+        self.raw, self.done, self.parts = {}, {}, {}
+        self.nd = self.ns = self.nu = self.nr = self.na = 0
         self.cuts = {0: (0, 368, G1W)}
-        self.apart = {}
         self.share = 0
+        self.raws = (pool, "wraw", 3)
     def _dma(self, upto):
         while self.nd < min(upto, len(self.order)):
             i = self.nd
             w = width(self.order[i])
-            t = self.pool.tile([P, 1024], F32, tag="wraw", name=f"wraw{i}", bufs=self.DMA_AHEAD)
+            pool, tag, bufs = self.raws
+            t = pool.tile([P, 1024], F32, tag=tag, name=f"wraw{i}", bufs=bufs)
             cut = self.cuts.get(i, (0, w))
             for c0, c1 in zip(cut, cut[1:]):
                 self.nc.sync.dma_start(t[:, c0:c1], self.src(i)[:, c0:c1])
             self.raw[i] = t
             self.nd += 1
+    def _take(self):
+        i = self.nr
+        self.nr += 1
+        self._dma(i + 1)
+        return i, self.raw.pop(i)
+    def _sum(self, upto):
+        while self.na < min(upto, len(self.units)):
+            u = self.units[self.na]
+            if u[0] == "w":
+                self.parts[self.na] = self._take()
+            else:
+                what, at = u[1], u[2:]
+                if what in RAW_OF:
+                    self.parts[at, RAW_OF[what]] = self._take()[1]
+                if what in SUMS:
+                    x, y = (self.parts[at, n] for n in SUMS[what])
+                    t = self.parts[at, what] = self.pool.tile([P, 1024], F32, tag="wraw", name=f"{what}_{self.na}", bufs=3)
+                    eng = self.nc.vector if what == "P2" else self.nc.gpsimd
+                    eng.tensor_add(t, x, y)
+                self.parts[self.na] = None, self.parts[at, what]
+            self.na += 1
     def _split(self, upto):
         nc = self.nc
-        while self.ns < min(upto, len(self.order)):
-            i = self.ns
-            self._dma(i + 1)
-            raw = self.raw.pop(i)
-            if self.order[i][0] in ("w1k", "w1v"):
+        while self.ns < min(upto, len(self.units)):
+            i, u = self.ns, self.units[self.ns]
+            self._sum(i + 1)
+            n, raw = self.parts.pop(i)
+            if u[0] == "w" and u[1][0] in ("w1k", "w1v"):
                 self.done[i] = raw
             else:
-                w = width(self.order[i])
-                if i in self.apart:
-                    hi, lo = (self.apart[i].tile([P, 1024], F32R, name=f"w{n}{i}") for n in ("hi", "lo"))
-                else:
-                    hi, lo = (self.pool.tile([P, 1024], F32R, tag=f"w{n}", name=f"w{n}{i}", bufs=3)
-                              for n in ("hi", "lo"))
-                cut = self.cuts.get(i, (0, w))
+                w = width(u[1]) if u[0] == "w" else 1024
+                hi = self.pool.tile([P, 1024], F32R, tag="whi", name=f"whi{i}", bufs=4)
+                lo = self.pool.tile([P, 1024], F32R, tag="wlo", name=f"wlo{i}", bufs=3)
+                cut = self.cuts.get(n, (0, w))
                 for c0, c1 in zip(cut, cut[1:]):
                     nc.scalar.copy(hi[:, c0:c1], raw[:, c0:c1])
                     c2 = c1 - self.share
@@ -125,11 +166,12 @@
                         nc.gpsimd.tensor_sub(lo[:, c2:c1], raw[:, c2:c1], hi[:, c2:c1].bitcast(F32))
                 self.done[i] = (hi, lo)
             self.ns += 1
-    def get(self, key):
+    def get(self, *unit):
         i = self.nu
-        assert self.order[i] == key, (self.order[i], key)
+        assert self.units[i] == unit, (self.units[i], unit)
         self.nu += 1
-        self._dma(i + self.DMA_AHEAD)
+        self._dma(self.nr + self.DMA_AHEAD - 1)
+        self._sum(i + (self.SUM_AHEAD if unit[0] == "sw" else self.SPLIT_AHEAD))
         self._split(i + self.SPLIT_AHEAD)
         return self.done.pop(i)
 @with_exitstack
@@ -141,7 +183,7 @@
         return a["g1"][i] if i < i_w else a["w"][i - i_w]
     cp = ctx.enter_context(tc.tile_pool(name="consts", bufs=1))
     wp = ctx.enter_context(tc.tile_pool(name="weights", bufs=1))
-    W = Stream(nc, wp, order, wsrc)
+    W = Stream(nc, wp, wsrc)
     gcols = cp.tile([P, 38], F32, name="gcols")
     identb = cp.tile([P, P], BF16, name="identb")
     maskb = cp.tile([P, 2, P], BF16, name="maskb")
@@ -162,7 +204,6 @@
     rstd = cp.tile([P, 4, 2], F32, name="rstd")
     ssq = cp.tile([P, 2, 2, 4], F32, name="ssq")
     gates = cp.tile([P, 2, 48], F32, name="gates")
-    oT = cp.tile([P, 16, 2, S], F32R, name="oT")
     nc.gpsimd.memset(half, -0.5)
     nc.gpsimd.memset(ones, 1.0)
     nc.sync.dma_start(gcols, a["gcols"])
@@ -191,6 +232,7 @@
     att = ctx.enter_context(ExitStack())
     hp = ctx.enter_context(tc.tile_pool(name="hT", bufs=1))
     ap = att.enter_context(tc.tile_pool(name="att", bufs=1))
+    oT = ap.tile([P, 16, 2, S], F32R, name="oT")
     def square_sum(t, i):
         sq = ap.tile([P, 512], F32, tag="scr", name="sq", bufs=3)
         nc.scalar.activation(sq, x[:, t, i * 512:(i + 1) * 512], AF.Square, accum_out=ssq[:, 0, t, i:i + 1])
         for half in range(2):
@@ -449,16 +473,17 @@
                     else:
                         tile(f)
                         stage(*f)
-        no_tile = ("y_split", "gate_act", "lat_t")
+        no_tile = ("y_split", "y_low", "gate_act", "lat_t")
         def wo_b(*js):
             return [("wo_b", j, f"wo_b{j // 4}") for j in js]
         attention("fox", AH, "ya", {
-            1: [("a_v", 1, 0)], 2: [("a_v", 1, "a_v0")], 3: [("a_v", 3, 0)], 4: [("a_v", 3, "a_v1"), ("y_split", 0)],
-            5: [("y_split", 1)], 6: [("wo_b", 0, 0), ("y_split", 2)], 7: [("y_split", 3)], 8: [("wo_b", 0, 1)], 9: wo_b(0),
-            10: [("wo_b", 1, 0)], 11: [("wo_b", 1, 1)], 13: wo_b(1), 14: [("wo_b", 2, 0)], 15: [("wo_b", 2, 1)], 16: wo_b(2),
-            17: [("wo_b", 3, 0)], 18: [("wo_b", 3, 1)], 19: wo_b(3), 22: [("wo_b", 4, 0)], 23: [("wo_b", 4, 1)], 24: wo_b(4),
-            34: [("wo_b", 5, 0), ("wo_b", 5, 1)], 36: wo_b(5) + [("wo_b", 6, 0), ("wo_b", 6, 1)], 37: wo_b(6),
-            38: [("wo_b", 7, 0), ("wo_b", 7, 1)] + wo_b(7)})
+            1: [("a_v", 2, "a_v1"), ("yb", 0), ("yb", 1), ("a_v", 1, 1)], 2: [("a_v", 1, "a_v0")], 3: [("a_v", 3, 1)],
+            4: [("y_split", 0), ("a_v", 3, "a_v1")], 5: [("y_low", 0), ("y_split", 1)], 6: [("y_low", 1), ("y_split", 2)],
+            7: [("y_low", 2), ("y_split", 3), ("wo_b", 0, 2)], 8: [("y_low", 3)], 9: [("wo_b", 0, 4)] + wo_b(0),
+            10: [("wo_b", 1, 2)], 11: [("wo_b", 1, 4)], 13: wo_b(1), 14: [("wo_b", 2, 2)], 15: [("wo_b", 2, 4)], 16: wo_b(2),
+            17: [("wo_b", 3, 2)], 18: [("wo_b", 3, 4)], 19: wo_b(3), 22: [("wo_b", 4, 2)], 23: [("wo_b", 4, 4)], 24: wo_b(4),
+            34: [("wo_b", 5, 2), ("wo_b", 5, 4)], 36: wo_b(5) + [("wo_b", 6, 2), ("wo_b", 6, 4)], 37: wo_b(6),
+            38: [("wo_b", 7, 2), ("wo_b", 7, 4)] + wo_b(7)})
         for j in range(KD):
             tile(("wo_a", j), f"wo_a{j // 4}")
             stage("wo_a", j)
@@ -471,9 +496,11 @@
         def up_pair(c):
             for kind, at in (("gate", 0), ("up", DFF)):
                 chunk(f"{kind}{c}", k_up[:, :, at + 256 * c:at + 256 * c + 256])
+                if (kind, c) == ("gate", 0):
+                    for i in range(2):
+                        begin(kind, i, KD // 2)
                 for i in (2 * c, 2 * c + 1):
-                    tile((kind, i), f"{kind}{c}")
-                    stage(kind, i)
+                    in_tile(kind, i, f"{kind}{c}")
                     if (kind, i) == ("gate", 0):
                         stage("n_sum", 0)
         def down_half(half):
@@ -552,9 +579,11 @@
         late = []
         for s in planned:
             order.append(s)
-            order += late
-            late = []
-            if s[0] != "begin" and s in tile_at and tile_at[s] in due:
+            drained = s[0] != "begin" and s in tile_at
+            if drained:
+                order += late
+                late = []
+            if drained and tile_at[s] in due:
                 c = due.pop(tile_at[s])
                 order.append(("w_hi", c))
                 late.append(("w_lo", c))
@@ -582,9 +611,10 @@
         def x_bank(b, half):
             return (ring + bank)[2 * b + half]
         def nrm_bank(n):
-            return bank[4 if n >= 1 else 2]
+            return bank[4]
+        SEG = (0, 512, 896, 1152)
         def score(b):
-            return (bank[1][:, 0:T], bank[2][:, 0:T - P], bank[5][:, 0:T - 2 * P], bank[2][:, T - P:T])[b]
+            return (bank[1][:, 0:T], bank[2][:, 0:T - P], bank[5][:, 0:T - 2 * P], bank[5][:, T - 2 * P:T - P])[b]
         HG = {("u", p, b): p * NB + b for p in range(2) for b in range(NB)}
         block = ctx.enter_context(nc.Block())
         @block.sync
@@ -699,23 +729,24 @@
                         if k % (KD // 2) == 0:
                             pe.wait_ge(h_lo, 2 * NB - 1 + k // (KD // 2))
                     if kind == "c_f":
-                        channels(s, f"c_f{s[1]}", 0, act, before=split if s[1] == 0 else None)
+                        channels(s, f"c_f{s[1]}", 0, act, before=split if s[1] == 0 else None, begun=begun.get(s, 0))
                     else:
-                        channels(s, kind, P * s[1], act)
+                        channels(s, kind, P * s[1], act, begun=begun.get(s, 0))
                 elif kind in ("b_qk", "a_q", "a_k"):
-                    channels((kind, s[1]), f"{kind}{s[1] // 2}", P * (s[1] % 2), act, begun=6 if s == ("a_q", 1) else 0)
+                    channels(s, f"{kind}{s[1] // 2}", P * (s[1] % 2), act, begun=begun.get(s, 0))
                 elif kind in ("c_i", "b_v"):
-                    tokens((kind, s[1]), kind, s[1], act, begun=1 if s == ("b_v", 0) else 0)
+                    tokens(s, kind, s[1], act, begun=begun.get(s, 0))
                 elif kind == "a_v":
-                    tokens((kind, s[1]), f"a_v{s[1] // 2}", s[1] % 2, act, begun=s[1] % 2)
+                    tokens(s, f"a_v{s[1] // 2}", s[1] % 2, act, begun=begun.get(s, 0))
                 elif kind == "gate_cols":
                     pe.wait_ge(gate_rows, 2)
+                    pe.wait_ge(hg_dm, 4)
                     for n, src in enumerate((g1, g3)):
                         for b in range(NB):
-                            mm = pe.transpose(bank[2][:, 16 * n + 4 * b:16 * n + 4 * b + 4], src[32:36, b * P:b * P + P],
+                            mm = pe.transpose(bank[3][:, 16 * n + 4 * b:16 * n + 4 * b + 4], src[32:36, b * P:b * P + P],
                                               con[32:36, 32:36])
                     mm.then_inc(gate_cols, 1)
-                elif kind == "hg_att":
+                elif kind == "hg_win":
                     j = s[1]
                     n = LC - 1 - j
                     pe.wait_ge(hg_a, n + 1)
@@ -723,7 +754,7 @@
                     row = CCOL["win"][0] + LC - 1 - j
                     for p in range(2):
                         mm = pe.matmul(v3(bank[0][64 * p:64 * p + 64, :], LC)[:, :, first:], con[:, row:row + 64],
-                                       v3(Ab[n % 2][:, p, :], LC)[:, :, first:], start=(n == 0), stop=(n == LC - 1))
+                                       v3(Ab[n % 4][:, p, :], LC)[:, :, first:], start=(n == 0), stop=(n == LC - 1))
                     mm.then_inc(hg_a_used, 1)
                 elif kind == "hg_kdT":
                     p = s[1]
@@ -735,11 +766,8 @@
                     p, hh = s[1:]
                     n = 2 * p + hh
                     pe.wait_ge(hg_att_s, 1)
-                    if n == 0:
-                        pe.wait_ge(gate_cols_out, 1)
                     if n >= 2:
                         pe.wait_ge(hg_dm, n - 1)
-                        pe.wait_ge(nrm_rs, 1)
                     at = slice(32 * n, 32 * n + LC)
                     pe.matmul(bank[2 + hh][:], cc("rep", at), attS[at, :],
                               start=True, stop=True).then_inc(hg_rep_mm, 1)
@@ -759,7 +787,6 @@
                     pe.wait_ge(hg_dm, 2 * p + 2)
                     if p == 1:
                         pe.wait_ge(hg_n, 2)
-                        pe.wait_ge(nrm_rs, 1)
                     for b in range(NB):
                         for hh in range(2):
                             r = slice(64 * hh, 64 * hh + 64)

◆ **Task to carry out**
Above are the entries. Quote exactly the lines from the one bearing "n >= 1 else 2]" through the one bearing "-699,23 +729,24 @@".

◆ **Answer for this exercise**
-            return bank[4 if n >= 1 else 2]
+            return bank[4]
+        SEG = (0, 512, 896, 1152)
         def score(b):
-            return (bank[1][:, 0:T], bank[2][:, 0:T - P], bank[5][:, 0:T - 2 * P], bank[2][:, T - P:T])[b]
+            return (bank[1][:, 0:T], bank[2][:, 0:T - P], bank[5][:, 0:T - 2 * P], bank[5][:, T - 2 * P:T - P])[b]
         HG = {("u", p, b): p * NB + b for p in range(2) for b in range(NB)}
         block = ctx.enter_context(nc.Block())
         @block.sync
@@ -699,23 +729,24 @@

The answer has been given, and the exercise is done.